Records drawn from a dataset

* * * * * * *

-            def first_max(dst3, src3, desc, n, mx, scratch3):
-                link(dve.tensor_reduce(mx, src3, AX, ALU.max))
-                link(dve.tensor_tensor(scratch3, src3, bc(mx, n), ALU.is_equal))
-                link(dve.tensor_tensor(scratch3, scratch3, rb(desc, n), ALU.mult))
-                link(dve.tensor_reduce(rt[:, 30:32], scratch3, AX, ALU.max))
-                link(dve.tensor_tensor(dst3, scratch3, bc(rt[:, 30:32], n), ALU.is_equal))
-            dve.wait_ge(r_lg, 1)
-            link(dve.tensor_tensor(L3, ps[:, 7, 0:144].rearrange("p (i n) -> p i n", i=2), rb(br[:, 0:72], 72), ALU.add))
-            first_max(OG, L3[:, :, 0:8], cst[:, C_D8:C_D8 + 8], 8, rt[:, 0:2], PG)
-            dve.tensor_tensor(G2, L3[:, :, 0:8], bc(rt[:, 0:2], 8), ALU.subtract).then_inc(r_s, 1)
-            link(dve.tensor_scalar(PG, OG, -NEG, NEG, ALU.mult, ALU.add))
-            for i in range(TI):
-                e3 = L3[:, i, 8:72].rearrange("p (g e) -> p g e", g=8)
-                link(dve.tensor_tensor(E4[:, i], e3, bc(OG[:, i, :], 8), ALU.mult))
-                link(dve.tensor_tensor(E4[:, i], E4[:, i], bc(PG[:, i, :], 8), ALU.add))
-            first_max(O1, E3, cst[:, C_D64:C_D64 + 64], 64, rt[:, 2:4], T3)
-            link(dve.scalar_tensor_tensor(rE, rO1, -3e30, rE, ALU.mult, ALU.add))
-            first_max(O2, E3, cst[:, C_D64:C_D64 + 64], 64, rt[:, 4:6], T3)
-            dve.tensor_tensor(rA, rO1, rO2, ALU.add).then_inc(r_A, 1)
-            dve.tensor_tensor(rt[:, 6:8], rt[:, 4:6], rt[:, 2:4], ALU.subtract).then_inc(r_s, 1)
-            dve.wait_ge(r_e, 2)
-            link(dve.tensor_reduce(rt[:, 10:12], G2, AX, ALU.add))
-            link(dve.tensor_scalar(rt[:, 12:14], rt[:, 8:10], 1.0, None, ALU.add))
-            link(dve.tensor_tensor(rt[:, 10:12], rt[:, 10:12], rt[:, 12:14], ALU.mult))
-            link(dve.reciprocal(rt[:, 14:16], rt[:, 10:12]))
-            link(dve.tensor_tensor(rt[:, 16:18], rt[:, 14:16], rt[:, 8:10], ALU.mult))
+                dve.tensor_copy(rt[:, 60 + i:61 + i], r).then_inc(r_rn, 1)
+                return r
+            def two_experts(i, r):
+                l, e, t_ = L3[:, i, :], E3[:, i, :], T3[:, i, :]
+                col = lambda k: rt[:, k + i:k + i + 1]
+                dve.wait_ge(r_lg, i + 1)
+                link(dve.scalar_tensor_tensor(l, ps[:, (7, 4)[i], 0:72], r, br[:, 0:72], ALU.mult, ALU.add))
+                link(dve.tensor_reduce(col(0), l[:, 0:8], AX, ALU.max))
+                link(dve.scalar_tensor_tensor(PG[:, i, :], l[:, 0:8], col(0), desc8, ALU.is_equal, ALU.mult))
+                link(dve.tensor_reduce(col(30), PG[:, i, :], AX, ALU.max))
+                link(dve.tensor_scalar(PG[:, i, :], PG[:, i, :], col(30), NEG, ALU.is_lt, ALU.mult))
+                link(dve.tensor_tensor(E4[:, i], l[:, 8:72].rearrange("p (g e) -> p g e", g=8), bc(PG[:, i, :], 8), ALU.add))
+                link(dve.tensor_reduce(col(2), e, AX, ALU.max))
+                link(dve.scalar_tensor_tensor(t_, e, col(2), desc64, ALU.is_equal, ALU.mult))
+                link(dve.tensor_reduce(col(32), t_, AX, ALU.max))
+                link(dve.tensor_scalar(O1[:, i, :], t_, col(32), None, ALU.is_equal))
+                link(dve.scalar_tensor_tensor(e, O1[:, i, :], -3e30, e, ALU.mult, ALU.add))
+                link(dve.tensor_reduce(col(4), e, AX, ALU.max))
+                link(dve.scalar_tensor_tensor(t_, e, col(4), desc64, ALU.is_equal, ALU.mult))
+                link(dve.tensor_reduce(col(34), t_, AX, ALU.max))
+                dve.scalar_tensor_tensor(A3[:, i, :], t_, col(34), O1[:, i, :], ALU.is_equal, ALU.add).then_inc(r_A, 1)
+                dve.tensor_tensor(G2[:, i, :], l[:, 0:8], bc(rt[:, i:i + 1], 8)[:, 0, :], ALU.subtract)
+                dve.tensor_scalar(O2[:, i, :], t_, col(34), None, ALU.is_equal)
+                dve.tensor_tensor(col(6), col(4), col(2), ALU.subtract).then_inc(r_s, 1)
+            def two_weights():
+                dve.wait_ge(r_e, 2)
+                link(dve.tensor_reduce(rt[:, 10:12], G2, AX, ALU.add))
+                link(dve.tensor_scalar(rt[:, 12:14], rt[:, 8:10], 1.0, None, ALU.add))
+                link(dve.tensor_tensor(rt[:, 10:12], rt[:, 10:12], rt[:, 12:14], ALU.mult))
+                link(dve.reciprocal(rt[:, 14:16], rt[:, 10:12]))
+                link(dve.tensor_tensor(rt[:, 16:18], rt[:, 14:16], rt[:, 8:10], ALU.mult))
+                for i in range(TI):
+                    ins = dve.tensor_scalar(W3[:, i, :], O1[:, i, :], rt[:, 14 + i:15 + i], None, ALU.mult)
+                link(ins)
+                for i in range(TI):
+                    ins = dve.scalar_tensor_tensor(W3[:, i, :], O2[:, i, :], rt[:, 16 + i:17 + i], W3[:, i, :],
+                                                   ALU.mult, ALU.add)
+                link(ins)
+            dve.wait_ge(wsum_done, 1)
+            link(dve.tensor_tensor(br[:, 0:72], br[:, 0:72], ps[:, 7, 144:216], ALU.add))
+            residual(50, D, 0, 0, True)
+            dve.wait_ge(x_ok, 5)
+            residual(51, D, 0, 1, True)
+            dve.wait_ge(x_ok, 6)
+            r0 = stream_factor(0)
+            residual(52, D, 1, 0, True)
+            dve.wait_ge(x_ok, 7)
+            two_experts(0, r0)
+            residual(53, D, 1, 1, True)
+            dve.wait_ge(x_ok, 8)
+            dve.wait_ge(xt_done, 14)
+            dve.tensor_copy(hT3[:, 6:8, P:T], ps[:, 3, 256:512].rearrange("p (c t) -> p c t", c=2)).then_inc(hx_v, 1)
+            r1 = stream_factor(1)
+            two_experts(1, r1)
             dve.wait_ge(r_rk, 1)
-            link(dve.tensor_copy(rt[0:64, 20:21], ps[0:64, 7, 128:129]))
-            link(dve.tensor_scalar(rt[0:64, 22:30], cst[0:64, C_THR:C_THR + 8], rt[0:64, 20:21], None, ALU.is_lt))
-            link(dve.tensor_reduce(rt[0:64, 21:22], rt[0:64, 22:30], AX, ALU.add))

* * * * * * *

[What the exercise asks]:
Give all of the lines above again, exactly as they are.

[Solution to this exercise]:
-            def first_max(dst3, src3, desc, n, mx, scratch3):
-                link(dve.tensor_reduce(mx, src3, AX, ALU.max))
-                link(dve.tensor_tensor(scratch3, src3, bc(mx, n), ALU.is_equal))
-                link(dve.tensor_tensor(scratch3, scratch3, rb(desc, n), ALU.mult))
-                link(dve.tensor_reduce(rt[:, 30:32], scratch3, AX, ALU.max))
-                link(dve.tensor_tensor(dst3, scratch3, bc(rt[:, 30:32], n), ALU.is_equal))
-            dve.wait_ge(r_lg, 1)
-            link(dve.tensor_tensor(L3, ps[:, 7, 0:144].rearrange("p (i n) -> p i n", i=2), rb(br[:, 0:72], 72), ALU.add))
-            first_max(OG, L3[:, :, 0:8], cst[:, C_D8:C_D8 + 8], 8, rt[:, 0:2], PG)
-            dve.tensor_tensor(G2, L3[:, :, 0:8], bc(rt[:, 0:2], 8), ALU.subtract).then_inc(r_s, 1)
-            link(dve.tensor_scalar(PG, OG, -NEG, NEG, ALU.mult, ALU.add))
-            for i in range(TI):
-                e3 = L3[:, i, 8:72].rearrange("p (g e) -> p g e", g=8)
-                link(dve.tensor_tensor(E4[:, i], e3, bc(OG[:, i, :], 8), ALU.mult))
-                link(dve.tensor_tensor(E4[:, i], E4[:, i], bc(PG[:, i, :], 8), ALU.add))
-            first_max(O1, E3, cst[:, C_D64:C_D64 + 64], 64, rt[:, 2:4], T3)
-            link(dve.scalar_tensor_tensor(rE, rO1, -3e30, rE, ALU.mult, ALU.add))
-            first_max(O2, E3, cst[:, C_D64:C_D64 + 64], 64, rt[:, 4:6], T3)
-            dve.tensor_tensor(rA, rO1, rO2, ALU.add).then_inc(r_A, 1)
-            dve.tensor_tensor(rt[:, 6:8], rt[:, 4:6], rt[:, 2:4], ALU.subtract).then_inc(r_s, 1)
-            dve.wait_ge(r_e, 2)
-            link(dve.tensor_reduce(rt[:, 10:12], G2, AX, ALU.add))
-            link(dve.tensor_scalar(rt[:, 12:14], rt[:, 8:10], 1.0, None, ALU.add))
-            link(dve.tensor_tensor(rt[:, 10:12], rt[:, 10:12], rt[:, 12:14], ALU.mult))
-            link(dve.reciprocal(rt[:, 14:16], rt[:, 10:12]))
-            link(dve.tensor_tensor(rt[:, 16:18], rt[:, 14:16], rt[:, 8:10], ALU.mult))
+                dve.tensor_copy(rt[:, 60 + i:61 + i], r).then_inc(r_rn, 1)
+                return r
+            def two_experts(i, r):
+                l, e, t_ = L3[:, i, :], E3[:, i, :], T3[:, i, :]
+                col = lambda k: rt[:, k + i:k + i + 1]
+                dve.wait_ge(r_lg, i + 1)
+                link(dve.scalar_tensor_tensor(l, ps[:, (7, 4)[i], 0:72], r, br[:, 0:72], ALU.mult, ALU.add))
+                link(dve.tensor_reduce(col(0), l[:, 0:8], AX, ALU.max))
+                link(dve.scalar_tensor_tensor(PG[:, i, :], l[:, 0:8], col(0), desc8, ALU.is_equal, ALU.mult))
+                link(dve.tensor_reduce(col(30), PG[:, i, :], AX, ALU.max))
+                link(dve.tensor_scalar(PG[:, i, :], PG[:, i, :], col(30), NEG, ALU.is_lt, ALU.mult))
+                link(dve.tensor_tensor(E4[:, i], l[:, 8:72].rearrange("p (g e) -> p g e", g=8), bc(PG[:, i, :], 8), ALU.add))
+                link(dve.tensor_reduce(col(2), e, AX, ALU.max))
+                link(dve.scalar_tensor_tensor(t_, e, col(2), desc64, ALU.is_equal, ALU.mult))
+                link(dve.tensor_reduce(col(32), t_, AX, ALU.max))
+                link(dve.tensor_scalar(O1[:, i, :], t_, col(32), None, ALU.is_equal))
+                link(dve.scalar_tensor_tensor(e, O1[:, i, :], -3e30, e, ALU.mult, ALU.add))
+                link(dve.tensor_reduce(col(4), e, AX, ALU.max))
+                link(dve.scalar_tensor_tensor(t_, e, col(4), desc64, ALU.is_equal, ALU.mult))
+                link(dve.tensor_reduce(col(34), t_, AX, ALU.max))
+                dve.scalar_tensor_tensor(A3[:, i, :], t_, col(34), O1[:, i, :], ALU.is_equal, ALU.add).then_inc(r_A, 1)
+                dve.tensor_tensor(G2[:, i, :], l[:, 0:8], bc(rt[:, i:i + 1], 8)[:, 0, :], ALU.subtract)
+                dve.tensor_scalar(O2[:, i, :], t_, col(34), None, ALU.is_equal)
+                dve.tensor_tensor(col(6), col(4), col(2), ALU.subtract).then_inc(r_s, 1)
+            def two_weights():
+                dve.wait_ge(r_e, 2)
+                link(dve.tensor_reduce(rt[:, 10:12], G2, AX, ALU.add))
+                link(dve.tensor_scalar(rt[:, 12:14], rt[:, 8:10], 1.0, None, ALU.add))
+                link(dve.tensor_tensor(rt[:, 10:12], rt[:, 10:12], rt[:, 12:14], ALU.mult))
+                link(dve.reciprocal(rt[:, 14:16], rt[:, 10:12]))
+                link(dve.tensor_tensor(rt[:, 16:18], rt[:, 14:16], rt[:, 8:10], ALU.mult))
+                for i in range(TI):
+                    ins = dve.tensor_scalar(W3[:, i, :], O1[:, i, :], rt[:, 14 + i:15 + i], None, ALU.mult)
+                link(ins)
+                for i in range(TI):
+                    ins = dve.scalar_tensor_tensor(W3[:, i, :], O2[:, i, :], rt[:, 16 + i:17 + i], W3[:, i, :],
+                                                   ALU.mult, ALU.add)
+                link(ins)
+            dve.wait_ge(wsum_done, 1)
+            link(dve.tensor_tensor(br[:, 0:72], br[:, 0:72], ps[:, 7, 144:216], ALU.add))
+            residual(50, D, 0, 0, True)
+            dve.wait_ge(x_ok, 5)
+            residual(51, D, 0, 1, True)
+            dve.wait_ge(x_ok, 6)
+            r0 = stream_factor(0)
+            residual(52, D, 1, 0, True)
+            dve.wait_ge(x_ok, 7)
+            two_experts(0, r0)
+            residual(53, D, 1, 1, True)
+            dve.wait_ge(x_ok, 8)
+            dve.wait_ge(xt_done, 14)
+            dve.tensor_copy(hT3[:, 6:8, P:T], ps[:, 3, 256:512].rearrange("p (c t) -> p c t", c=2)).then_inc(hx_v, 1)
+            r1 = stream_factor(1)
+            two_experts(1, r1)
             dve.wait_ge(r_rk, 1)
-            link(dve.tensor_copy(rt[0:64, 20:21], ps[0:64, 7, 128:129]))
-            link(dve.tensor_scalar(rt[0:64, 22:30], cst[0:64, C_THR:C_THR + 8], rt[0:64, 20:21], None, ALU.is_lt))
-            link(dve.tensor_reduce(rt[0:64, 21:22], rt[0:64, 22:30], AX, ALU.add))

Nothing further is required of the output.